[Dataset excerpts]
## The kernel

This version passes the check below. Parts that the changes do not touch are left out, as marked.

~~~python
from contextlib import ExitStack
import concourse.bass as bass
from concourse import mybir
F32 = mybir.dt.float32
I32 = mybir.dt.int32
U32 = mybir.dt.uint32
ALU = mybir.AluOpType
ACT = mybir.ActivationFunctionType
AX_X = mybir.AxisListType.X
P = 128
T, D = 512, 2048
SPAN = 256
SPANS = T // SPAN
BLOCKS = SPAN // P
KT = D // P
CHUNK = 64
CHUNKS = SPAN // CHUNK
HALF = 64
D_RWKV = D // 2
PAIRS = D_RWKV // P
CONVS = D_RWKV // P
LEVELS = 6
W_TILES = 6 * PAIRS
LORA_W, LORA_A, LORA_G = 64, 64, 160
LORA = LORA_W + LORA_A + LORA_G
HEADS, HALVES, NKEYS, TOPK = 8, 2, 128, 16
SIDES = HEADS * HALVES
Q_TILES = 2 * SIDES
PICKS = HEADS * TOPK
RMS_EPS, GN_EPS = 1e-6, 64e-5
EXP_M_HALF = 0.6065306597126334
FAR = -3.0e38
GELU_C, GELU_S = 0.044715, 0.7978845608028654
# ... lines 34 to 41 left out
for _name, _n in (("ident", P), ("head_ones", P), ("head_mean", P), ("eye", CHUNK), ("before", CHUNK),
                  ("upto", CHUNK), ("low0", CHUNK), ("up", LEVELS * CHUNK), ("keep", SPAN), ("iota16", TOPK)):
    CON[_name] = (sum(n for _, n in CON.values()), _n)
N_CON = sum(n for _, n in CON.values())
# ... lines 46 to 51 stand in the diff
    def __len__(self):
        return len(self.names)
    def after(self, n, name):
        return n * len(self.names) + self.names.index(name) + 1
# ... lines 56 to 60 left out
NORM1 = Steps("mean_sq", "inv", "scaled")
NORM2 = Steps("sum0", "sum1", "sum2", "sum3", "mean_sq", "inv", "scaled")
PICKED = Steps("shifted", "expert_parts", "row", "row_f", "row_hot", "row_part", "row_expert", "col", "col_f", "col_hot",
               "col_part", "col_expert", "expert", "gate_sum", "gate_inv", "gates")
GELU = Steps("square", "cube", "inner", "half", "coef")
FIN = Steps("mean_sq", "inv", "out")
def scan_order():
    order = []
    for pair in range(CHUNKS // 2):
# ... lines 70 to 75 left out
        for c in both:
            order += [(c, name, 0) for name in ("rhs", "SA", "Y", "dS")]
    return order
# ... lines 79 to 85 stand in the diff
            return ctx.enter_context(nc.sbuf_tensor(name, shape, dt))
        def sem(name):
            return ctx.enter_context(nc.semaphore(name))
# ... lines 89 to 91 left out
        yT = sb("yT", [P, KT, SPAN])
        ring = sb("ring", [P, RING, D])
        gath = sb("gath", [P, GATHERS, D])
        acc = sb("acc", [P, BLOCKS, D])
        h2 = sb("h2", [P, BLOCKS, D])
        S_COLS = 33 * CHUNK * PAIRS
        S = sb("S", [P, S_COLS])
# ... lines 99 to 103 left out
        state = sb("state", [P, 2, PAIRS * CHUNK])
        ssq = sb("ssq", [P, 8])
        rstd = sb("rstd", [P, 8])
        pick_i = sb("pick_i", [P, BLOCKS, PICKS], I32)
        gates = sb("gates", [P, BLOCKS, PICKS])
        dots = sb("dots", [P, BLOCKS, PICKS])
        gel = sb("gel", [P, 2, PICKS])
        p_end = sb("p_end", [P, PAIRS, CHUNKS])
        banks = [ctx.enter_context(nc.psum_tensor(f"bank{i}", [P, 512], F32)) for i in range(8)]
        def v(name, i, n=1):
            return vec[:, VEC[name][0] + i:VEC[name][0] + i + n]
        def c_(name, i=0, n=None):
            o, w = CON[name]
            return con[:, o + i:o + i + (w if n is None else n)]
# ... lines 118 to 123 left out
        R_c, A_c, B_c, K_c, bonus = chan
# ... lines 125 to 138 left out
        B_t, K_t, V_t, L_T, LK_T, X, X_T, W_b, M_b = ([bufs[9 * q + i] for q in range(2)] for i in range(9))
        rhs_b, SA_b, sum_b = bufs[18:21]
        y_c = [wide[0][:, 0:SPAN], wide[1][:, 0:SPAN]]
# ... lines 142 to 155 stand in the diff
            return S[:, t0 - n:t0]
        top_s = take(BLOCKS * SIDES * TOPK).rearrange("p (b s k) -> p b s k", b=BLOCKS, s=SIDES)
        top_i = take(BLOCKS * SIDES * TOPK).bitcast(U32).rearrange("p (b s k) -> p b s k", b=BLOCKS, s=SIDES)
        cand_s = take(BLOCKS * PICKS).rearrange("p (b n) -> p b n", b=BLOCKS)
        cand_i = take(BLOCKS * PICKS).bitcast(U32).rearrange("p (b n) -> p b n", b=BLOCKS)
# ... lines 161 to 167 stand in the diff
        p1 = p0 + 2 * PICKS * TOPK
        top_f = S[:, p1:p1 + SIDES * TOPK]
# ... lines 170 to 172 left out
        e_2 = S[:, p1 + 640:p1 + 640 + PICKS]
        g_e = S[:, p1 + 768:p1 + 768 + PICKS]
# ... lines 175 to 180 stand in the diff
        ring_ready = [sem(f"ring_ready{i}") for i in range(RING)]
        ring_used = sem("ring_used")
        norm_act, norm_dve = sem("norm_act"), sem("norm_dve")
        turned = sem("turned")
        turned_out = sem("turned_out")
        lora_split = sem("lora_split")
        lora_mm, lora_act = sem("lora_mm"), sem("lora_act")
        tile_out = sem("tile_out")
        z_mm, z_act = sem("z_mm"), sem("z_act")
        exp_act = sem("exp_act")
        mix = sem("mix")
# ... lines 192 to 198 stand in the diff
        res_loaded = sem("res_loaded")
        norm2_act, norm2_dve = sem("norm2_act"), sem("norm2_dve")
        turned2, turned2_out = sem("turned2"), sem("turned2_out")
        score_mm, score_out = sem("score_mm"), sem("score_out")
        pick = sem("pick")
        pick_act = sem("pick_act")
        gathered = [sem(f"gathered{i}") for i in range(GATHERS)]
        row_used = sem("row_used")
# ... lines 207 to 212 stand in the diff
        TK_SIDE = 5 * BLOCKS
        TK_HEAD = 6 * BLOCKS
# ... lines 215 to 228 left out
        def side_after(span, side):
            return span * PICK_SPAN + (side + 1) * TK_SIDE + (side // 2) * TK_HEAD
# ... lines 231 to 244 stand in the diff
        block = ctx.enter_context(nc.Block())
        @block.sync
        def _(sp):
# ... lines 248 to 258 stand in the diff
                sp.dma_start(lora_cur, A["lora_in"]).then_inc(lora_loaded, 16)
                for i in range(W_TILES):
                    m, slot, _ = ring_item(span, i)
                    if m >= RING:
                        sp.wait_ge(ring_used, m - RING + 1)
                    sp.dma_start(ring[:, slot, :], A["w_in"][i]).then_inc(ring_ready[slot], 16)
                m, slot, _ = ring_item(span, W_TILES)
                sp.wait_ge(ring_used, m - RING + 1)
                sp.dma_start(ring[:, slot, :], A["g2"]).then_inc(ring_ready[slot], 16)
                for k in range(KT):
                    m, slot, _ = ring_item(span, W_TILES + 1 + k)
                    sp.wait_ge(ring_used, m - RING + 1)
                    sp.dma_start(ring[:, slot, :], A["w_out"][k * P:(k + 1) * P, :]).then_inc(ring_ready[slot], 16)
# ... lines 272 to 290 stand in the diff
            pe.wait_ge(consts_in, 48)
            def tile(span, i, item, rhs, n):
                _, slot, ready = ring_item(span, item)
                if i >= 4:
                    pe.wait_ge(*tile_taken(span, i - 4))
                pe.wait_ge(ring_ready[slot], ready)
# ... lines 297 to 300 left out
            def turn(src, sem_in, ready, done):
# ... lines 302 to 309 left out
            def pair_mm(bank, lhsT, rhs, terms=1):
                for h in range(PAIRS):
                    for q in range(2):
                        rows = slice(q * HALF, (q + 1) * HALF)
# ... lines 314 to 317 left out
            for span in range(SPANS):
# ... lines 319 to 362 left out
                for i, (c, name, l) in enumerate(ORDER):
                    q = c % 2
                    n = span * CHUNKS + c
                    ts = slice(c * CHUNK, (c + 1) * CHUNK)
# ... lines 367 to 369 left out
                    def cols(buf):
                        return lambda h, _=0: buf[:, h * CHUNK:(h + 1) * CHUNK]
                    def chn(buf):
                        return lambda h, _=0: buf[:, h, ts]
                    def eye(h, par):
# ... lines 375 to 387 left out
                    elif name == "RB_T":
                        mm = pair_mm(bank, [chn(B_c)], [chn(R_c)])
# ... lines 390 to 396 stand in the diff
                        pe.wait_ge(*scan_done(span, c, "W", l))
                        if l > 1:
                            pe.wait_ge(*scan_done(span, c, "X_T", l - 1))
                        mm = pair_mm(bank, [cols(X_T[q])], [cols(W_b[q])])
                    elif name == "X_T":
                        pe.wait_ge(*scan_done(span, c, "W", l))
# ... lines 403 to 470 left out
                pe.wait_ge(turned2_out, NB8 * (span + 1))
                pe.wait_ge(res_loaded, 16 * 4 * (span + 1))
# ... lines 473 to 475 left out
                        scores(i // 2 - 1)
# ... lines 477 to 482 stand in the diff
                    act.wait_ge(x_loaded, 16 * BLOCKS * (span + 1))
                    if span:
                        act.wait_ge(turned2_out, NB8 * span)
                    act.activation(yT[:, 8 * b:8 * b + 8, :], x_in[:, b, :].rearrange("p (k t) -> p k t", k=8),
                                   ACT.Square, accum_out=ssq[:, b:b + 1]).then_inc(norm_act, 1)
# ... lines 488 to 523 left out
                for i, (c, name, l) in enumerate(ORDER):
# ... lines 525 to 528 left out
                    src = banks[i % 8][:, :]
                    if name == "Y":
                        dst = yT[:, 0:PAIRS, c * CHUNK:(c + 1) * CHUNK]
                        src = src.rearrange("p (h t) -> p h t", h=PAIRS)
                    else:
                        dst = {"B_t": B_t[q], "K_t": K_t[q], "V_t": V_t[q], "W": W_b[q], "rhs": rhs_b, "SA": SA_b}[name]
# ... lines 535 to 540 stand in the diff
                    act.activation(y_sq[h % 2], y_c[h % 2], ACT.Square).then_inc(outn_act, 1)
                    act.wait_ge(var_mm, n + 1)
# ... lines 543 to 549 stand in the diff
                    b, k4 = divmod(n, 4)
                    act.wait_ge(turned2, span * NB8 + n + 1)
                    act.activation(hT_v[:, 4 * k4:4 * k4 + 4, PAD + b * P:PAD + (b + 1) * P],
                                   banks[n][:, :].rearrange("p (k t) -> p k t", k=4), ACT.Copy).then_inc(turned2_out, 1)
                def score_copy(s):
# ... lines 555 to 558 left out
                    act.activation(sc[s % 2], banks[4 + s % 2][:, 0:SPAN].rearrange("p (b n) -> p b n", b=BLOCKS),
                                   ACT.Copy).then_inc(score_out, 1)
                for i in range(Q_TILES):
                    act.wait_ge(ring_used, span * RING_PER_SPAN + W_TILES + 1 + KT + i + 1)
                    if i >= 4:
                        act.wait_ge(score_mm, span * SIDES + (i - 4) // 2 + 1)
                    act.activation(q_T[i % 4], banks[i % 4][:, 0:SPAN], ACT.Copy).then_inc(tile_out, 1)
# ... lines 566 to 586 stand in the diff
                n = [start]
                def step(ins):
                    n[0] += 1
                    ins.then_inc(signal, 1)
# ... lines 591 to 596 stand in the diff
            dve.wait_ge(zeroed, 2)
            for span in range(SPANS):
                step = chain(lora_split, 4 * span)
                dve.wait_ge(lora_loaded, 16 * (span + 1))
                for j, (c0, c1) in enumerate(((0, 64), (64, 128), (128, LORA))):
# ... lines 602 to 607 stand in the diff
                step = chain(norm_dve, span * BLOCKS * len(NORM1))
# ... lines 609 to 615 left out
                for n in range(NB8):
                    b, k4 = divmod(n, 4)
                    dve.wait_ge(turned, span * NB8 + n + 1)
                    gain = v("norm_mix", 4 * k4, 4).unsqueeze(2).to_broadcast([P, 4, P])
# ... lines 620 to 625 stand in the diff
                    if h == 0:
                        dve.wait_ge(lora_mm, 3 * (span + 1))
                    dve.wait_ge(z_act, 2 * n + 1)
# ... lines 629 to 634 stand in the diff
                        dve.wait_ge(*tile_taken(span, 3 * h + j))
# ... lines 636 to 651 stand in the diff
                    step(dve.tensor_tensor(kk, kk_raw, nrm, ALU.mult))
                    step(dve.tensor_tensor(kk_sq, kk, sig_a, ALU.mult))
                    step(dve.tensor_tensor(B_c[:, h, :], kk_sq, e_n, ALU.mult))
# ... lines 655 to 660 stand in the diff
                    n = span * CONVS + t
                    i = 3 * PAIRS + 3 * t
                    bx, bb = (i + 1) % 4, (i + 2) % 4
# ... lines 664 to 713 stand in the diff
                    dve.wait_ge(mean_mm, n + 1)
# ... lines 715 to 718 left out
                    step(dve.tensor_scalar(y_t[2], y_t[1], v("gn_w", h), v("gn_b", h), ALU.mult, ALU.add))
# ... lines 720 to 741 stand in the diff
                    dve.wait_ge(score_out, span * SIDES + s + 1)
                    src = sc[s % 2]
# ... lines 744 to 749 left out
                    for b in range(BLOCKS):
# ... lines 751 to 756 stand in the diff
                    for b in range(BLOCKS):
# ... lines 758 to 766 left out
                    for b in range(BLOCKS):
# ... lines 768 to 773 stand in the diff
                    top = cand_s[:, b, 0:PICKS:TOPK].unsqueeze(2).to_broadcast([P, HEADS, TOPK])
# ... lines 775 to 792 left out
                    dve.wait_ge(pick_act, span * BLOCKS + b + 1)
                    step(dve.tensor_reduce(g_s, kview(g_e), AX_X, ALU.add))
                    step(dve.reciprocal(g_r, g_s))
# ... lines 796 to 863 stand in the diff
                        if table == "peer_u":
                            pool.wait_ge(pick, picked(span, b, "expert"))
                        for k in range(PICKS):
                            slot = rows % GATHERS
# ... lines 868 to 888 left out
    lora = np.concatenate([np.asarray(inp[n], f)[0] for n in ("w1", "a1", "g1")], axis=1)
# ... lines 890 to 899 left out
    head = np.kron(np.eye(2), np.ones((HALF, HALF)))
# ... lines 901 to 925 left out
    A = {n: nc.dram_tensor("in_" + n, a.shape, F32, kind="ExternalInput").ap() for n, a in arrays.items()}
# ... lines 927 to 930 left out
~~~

**EXERCISE PROMPT**
From the records above, retype only the lines starting at the line that contains "from concourse import mybir" and ending at the line that contains "N_CON = sum(n for _, n in CON.values())", both included.

**SOLUTION FOR THIS TASK**
from concourse import mybir
F32 = mybir.dt.float32
I32 = mybir.dt.int32
U32 = mybir.dt.uint32
ALU = mybir.AluOpType
ACT = mybir.ActivationFunctionType
AX_X = mybir.AxisListType.X
P = 128
T, D = 512, 2048
SPAN = 256
SPANS = T // SPAN
BLOCKS = SPAN // P
KT = D // P
CHUNK = 64
CHUNKS = SPAN // CHUNK
HALF = 64
D_RWKV = D // 2
PAIRS = D_RWKV // P
CONVS = D_RWKV // P
LEVELS = 6
W_TILES = 6 * PAIRS
LORA_W, LORA_A, LORA_G = 64, 64, 160
LORA = LORA_W + LORA_A + LORA_G
HEADS, HALVES, NKEYS, TOPK = 8, 2, 128, 16
SIDES = HEADS * HALVES
Q_TILES = 2 * SIDES
PICKS = HEADS * TOPK
RMS_EPS, GN_EPS = 1e-6, 64e-5
EXP_M_HALF = 0.6065306597126334
FAR = -3.0e38
GELU_C, GELU_S = 0.044715, 0.7978845608028654
# ... lines 34 to 41 left out
for _name, _n in (("ident", P), ("head_ones", P), ("head_mean", P), ("eye", CHUNK), ("before", CHUNK),
                  ("upto", CHUNK), ("low0", CHUNK), ("up", LEVELS * CHUNK), ("keep", SPAN), ("iota16", TOPK)):
    CON[_name] = (sum(n for _, n in CON.values()), _n)
N_CON = sum(n for _, n in CON.values())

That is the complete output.